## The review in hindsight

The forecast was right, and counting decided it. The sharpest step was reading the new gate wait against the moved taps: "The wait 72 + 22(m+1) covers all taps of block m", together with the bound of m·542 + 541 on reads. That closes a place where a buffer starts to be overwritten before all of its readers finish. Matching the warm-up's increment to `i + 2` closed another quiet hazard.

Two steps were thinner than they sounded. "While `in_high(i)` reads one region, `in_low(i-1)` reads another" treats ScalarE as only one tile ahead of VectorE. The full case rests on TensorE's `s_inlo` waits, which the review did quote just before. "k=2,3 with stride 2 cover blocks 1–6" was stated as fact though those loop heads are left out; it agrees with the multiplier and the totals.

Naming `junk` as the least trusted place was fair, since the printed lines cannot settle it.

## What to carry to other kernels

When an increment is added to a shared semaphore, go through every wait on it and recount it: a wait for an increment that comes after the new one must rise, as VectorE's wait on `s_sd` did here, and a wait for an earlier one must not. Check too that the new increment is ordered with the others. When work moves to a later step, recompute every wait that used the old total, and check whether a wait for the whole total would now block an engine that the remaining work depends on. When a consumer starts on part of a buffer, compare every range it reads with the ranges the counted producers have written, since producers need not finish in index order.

____

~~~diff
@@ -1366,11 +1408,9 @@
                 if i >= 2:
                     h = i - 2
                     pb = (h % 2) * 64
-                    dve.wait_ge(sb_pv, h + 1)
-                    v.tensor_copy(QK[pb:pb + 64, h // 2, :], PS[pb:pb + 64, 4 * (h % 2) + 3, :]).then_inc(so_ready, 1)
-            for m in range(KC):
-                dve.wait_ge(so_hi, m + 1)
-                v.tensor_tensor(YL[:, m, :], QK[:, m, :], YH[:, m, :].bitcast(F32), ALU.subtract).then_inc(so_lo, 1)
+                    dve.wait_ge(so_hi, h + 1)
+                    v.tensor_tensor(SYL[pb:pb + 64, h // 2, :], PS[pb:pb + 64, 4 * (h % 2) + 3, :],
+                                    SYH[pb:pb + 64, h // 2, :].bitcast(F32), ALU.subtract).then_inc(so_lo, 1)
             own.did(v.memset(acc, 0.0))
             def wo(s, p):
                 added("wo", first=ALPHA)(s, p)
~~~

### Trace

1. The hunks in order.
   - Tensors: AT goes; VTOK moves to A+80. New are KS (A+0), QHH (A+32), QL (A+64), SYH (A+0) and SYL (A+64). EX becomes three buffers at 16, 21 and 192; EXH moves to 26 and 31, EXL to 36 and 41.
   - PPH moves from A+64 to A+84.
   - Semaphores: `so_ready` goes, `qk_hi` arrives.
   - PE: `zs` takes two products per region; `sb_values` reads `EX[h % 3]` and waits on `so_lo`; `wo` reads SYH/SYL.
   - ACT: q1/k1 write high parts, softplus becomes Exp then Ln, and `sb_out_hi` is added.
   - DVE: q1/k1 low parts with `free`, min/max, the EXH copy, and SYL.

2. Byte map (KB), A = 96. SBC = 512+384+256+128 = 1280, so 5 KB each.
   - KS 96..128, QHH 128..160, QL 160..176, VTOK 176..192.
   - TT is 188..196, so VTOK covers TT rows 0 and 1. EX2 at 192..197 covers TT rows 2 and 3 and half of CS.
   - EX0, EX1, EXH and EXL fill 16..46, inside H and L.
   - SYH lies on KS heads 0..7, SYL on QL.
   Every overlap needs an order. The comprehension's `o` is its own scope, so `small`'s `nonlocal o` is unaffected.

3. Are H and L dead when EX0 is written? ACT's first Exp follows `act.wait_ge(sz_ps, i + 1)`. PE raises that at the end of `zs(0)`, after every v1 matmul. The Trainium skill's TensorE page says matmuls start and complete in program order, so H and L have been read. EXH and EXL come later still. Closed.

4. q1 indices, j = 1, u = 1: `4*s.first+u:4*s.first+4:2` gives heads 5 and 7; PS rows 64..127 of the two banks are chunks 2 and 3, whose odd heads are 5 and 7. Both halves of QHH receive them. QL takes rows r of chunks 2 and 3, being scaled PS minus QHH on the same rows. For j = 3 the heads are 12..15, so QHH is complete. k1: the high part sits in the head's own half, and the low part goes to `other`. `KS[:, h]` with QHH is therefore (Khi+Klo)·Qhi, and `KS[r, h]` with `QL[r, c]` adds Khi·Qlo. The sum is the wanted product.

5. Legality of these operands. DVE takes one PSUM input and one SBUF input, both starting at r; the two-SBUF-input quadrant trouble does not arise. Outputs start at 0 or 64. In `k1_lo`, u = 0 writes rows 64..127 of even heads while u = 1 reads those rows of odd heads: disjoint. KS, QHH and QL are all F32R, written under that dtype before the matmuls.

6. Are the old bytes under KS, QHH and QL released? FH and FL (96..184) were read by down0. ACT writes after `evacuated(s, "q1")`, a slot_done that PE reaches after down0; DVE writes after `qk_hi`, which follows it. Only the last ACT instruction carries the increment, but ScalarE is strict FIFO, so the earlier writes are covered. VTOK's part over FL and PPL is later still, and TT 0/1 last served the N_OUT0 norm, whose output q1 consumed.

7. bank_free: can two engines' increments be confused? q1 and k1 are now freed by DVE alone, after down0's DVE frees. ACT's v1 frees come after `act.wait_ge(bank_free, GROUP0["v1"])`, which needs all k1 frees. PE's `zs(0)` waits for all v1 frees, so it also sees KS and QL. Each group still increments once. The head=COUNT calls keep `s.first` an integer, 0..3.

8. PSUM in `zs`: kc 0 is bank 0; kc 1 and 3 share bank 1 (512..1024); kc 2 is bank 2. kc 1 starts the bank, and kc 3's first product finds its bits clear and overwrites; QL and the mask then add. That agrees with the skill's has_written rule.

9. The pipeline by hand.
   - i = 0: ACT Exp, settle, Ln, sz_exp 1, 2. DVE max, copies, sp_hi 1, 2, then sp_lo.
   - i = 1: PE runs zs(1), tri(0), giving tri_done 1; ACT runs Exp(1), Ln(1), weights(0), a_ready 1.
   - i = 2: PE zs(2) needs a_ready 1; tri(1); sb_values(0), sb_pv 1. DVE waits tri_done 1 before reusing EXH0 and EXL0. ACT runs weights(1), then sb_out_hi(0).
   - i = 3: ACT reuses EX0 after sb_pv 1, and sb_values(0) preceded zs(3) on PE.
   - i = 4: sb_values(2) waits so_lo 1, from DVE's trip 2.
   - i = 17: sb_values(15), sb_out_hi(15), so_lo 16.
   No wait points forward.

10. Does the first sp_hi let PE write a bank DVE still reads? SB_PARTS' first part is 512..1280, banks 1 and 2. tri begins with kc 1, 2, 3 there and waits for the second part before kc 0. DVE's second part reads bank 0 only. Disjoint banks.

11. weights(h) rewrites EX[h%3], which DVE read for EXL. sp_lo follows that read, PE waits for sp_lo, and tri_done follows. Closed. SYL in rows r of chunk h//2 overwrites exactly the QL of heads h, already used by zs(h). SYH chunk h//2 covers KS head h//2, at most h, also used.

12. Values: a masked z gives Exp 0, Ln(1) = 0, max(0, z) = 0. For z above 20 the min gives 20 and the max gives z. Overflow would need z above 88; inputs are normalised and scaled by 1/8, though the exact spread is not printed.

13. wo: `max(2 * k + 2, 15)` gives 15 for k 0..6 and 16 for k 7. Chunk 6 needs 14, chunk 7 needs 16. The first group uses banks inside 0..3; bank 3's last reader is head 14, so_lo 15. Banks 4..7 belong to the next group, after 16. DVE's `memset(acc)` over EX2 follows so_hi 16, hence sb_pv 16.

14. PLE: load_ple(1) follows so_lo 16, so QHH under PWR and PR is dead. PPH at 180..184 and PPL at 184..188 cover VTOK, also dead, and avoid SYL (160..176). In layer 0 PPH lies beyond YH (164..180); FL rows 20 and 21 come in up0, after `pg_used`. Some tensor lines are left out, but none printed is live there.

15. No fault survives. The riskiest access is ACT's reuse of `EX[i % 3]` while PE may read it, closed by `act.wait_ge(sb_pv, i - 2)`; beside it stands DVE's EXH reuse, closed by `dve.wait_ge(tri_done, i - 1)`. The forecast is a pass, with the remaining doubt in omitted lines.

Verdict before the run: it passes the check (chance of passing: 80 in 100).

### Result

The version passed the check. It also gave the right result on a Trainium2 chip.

____

TASK DIRECTIONS> Going back over the entries above, copy word for word every line from the one that has "hence sb_pv 16." on through the one that has "The version passed".

WRITTEN REPLY>
13. wo: `max(2 * k + 2, 15)` gives 15 for k 0..6 and 16 for k 7. Chunk 6 needs 14, chunk 7 needs 16. The first group uses banks inside 0..3; bank 3's last reader is head 14, so_lo 15. Banks 4..7 belong to the next group, after 16. DVE's `memset(acc)` over EX2 follows so_hi 16, hence sb_pv 16.

14. PLE: load_ple(1) follows so_lo 16, so QHH under PWR and PR is dead. PPH at 180..184 and PPL at 184..188 cover VTOK, also dead, and avoid SYL (160..176). In layer 0 PPH lies beyond YH (164..180); FL rows 20 and 21 come in up0, after `pg_used`. Some tensor lines are left out, but none printed is live there.

15. No fault survives. The riskiest access is ACT's reuse of `EX[i % 3]` while PE may read it, closed by `act.wait_ge(sb_pv, i - 2)`; beside it stands DVE's EXH reuse, closed by `dve.wait_ge(tri_done, i - 1)`. The forecast is a pass, with the remaining doubt in omitted lines.

Verdict before the run: it passes the check (chance of passing: 80 in 100).

### Result

The version passed the check. It also gave the right result on a Trainium2 chip.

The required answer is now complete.